▶ _Data shown_
================================

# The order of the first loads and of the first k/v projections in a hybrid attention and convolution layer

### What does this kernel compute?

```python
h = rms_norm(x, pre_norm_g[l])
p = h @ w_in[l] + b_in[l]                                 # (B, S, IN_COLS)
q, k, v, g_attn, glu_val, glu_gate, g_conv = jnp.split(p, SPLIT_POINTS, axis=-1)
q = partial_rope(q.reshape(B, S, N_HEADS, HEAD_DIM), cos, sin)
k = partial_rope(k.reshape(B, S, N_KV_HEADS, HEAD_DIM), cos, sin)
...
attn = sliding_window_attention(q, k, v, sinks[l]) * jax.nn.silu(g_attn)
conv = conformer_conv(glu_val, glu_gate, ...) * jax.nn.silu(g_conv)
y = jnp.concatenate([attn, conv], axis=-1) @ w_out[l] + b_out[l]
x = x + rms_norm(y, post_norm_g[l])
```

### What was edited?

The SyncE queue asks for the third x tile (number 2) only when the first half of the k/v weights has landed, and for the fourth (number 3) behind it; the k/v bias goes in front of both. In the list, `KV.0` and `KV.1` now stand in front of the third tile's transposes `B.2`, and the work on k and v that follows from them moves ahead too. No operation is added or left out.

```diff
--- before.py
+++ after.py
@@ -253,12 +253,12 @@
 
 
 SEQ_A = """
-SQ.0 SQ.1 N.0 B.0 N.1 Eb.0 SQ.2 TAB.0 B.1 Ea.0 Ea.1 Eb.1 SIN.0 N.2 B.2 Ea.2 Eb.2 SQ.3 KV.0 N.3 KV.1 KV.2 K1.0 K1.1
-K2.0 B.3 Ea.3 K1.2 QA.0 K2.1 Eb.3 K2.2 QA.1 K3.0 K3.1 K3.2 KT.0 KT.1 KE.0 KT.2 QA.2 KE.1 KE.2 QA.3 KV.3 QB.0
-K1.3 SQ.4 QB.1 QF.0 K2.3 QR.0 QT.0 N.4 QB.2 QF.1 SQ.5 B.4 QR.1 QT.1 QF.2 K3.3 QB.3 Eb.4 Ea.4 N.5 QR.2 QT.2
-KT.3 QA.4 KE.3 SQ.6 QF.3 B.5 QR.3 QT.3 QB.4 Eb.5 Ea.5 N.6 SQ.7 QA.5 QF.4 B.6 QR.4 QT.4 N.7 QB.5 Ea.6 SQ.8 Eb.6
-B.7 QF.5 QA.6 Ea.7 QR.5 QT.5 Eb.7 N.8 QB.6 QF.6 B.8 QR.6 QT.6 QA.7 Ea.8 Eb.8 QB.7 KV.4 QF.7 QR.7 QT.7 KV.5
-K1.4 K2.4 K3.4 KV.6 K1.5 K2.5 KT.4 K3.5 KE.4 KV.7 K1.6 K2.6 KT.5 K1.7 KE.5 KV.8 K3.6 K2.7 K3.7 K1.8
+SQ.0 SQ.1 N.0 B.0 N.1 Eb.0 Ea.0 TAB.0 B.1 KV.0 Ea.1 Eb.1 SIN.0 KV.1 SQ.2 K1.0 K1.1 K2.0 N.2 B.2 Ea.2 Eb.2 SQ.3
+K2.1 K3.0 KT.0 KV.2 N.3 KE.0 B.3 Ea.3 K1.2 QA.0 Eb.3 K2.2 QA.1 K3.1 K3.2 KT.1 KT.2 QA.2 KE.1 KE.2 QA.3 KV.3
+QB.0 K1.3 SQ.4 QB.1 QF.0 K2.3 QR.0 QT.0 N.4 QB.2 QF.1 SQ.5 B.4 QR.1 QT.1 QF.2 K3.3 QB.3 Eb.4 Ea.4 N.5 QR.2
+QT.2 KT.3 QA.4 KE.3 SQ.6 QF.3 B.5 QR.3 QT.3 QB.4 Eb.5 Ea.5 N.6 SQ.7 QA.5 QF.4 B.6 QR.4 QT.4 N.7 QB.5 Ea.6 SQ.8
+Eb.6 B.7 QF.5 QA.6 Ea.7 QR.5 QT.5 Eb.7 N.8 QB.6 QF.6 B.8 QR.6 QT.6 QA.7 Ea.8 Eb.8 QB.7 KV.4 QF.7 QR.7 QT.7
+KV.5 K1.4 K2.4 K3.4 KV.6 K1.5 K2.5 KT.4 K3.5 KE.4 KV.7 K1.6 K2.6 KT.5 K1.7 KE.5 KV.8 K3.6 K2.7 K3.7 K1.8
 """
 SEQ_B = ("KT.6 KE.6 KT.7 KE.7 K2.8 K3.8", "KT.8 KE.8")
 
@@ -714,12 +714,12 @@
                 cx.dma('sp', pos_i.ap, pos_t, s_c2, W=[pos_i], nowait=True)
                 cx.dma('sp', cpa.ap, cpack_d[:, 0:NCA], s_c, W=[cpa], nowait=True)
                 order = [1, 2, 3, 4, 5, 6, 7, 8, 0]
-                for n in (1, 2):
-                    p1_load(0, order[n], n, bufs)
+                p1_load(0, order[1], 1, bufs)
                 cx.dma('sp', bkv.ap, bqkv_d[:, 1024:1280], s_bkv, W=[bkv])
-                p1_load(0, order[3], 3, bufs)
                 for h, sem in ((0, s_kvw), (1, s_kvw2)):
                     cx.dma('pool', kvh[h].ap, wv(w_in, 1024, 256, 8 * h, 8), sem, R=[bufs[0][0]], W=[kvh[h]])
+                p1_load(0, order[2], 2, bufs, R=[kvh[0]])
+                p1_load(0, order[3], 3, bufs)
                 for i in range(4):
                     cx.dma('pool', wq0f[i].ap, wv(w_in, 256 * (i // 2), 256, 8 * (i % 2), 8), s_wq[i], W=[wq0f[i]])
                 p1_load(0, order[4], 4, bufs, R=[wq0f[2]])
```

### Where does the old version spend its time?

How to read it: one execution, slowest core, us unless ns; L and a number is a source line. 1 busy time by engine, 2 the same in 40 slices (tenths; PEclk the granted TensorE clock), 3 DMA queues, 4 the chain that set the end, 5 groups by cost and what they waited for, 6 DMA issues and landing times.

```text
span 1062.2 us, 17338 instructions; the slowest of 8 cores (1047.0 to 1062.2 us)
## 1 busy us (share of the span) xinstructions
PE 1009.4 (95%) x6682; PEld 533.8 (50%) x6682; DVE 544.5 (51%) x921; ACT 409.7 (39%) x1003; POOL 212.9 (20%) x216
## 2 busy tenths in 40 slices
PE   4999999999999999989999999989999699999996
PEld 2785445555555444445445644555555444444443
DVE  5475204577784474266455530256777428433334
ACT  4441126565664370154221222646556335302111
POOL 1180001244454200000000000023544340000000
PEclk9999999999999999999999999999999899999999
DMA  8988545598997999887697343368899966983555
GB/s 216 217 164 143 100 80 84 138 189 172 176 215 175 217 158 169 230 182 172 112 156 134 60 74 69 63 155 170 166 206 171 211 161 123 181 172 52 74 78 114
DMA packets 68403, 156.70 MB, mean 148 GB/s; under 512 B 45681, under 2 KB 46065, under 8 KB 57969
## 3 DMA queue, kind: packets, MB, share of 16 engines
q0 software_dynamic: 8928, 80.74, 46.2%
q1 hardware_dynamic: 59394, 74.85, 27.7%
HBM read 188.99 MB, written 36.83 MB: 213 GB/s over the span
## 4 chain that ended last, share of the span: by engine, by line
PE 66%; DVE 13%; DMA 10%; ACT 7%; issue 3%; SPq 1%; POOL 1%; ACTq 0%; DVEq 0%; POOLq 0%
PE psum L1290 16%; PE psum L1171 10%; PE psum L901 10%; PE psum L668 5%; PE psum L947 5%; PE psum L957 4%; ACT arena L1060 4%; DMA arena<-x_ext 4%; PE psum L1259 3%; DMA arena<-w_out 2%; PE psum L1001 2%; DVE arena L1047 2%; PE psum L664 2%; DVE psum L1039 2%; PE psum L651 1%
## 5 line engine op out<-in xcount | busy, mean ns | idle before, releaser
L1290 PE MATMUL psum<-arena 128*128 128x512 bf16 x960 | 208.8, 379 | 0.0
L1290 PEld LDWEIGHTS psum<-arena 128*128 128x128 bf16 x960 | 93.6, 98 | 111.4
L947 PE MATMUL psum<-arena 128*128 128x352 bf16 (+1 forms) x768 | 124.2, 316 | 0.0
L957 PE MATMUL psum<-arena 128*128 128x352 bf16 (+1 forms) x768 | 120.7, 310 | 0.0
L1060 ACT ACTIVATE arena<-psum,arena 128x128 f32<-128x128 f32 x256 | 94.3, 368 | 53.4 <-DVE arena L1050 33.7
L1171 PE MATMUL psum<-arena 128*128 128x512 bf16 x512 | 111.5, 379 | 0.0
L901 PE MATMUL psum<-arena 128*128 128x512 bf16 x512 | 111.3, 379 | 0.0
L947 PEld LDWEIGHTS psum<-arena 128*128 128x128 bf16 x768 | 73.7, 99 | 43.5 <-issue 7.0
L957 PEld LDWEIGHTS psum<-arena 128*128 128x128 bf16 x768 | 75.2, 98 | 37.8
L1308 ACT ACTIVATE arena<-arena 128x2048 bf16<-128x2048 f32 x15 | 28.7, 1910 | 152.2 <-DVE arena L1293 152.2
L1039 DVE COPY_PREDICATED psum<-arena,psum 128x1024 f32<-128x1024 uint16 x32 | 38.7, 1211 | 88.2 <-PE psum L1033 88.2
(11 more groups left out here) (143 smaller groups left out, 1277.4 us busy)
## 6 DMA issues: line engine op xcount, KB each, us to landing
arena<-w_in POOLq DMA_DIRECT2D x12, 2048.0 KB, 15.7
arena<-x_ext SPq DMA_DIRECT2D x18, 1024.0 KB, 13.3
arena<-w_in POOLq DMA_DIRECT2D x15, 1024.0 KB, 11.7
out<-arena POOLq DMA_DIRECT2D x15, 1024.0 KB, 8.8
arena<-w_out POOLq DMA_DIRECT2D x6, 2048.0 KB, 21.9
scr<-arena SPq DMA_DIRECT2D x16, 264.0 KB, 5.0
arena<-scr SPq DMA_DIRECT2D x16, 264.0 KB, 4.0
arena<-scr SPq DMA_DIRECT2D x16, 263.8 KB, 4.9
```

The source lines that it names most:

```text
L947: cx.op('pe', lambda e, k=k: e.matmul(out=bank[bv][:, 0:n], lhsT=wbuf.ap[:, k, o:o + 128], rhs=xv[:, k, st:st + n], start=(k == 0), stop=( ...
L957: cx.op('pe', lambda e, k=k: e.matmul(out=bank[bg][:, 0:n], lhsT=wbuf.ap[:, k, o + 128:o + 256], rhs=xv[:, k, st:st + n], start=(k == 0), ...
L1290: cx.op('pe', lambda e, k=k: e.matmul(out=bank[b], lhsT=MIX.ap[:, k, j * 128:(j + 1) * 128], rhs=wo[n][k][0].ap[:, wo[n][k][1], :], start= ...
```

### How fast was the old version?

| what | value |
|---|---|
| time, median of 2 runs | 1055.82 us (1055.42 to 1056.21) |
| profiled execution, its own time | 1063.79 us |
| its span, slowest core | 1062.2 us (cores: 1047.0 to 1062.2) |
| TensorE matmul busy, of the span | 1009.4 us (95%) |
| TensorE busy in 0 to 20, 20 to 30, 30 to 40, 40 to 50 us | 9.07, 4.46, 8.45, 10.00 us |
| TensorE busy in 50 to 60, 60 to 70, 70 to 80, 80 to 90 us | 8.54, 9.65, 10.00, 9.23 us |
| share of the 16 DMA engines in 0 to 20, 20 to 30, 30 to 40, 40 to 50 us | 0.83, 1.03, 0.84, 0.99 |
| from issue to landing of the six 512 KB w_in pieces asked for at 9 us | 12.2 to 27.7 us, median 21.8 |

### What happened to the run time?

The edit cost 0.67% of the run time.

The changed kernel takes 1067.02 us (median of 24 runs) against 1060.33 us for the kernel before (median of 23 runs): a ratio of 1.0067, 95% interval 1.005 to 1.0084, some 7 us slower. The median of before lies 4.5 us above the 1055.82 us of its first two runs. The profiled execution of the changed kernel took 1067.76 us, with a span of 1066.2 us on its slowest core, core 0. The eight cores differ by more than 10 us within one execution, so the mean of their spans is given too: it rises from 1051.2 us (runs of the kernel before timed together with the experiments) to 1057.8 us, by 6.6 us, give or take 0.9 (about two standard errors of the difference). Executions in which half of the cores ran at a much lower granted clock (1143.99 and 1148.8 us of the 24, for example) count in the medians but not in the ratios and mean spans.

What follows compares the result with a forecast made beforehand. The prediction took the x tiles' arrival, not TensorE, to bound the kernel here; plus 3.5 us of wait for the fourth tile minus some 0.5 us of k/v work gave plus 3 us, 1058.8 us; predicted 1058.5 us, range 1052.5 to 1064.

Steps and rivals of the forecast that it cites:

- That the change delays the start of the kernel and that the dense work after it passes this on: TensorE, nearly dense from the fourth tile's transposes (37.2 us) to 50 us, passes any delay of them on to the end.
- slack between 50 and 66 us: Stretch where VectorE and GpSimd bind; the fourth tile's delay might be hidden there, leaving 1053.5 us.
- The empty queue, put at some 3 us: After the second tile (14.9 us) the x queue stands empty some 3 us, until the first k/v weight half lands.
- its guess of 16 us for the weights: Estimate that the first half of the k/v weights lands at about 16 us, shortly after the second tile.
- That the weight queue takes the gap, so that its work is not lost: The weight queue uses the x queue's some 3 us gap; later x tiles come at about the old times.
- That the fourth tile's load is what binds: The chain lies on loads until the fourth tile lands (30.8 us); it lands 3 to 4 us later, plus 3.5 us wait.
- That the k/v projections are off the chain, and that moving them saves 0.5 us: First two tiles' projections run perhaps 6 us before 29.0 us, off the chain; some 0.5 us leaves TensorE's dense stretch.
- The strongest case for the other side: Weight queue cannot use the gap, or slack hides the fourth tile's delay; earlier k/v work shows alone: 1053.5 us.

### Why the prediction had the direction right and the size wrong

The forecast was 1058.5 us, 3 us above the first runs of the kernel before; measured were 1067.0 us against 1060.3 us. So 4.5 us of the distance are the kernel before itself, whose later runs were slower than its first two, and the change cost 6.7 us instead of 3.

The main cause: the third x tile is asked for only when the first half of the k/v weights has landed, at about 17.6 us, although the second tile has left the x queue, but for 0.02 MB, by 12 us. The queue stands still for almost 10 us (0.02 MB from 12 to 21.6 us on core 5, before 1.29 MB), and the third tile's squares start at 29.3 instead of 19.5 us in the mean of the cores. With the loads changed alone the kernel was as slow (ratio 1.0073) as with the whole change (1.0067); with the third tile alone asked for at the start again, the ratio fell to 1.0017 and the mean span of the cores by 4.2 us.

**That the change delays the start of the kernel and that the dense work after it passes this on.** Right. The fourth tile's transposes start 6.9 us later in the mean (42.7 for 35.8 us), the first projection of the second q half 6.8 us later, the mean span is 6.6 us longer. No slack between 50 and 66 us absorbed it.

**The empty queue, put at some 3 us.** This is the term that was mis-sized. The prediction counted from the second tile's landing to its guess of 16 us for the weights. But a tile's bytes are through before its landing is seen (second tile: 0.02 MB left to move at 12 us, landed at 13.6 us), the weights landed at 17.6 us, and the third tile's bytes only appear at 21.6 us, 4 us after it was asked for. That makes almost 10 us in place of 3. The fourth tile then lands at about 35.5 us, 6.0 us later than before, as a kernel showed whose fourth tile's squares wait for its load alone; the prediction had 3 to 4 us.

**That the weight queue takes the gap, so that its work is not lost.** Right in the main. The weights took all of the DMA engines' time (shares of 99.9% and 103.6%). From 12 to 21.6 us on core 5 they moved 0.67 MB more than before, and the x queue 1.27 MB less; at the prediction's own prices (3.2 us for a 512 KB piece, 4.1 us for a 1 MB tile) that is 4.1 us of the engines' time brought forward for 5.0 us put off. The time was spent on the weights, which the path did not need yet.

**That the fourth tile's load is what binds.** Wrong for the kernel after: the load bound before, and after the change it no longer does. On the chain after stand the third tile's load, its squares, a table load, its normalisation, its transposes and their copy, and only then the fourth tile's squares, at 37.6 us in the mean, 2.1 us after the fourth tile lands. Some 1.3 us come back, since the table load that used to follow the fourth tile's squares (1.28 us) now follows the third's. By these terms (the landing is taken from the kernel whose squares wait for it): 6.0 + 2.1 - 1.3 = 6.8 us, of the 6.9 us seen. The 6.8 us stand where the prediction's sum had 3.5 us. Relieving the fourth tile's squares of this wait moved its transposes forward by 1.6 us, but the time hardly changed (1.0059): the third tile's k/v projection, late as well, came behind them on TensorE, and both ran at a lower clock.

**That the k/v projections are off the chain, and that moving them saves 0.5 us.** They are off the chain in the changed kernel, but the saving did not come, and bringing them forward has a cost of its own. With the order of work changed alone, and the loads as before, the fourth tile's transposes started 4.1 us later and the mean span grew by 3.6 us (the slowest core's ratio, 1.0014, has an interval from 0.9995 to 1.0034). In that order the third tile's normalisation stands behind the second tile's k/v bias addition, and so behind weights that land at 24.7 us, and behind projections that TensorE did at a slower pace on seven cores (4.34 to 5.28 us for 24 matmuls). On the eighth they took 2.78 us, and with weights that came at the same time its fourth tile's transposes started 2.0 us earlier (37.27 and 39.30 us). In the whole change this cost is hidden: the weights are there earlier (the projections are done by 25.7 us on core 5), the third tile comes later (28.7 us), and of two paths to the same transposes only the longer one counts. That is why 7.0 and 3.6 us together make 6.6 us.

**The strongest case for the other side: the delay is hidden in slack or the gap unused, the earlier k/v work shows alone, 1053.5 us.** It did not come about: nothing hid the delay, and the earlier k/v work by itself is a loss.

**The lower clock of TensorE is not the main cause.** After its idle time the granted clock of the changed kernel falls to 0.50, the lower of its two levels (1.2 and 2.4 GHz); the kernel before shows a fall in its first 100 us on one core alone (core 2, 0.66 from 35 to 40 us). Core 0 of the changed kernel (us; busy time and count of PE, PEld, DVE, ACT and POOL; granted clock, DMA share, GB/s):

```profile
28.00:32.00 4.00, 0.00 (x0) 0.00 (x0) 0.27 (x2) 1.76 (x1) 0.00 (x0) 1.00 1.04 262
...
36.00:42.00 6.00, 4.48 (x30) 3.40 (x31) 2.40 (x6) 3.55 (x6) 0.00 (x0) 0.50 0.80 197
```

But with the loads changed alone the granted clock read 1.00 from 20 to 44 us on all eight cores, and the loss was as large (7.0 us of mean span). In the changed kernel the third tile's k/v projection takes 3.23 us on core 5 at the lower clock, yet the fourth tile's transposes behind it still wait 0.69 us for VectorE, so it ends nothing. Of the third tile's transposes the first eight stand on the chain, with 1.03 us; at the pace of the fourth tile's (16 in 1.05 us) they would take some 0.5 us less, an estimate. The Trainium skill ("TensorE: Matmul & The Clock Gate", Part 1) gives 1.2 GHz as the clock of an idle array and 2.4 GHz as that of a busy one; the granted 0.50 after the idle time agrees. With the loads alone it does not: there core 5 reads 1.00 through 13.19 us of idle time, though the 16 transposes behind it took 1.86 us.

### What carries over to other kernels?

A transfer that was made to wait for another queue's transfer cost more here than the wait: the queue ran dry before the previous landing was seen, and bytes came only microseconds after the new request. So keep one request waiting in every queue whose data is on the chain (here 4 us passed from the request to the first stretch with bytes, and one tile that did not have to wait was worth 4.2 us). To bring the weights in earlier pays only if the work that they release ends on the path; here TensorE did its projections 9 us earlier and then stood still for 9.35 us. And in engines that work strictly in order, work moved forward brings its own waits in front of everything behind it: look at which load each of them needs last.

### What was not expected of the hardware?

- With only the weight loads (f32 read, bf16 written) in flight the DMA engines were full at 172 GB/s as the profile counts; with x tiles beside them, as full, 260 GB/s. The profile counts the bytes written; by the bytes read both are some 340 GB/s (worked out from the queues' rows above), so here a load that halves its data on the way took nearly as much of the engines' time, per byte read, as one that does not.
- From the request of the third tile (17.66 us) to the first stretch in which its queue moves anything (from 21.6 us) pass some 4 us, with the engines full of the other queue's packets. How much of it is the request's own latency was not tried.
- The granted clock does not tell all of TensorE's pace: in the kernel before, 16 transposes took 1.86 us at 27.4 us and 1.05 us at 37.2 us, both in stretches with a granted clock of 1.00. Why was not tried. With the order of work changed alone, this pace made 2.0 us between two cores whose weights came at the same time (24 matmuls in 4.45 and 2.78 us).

================================

▶ _Assignment_
Please return only the lines above, starting at the line that has "- That the weight" and ending at the line that has "- That the k/v", keeping both and leaving each one unchanged.

▶ _Answer space_
- That the weight queue takes the gap, so that its work is not lost: The weight queue uses the x queue's some 3 us gap; later x tiles come at about the old times.
- That the fourth tile's load is what binds: The chain lies on loads until the fourth tile lands (30.8 us); it lands 3 to 4 us later, plus 3.5 us wait.
- That the k/v projections are off the chain, and that moving them saves 0.5 us: First two tiles' projections run perhaps 6 us before 29.0 us, off the chain; some 0.5 us leaves TensorE's dense stretch.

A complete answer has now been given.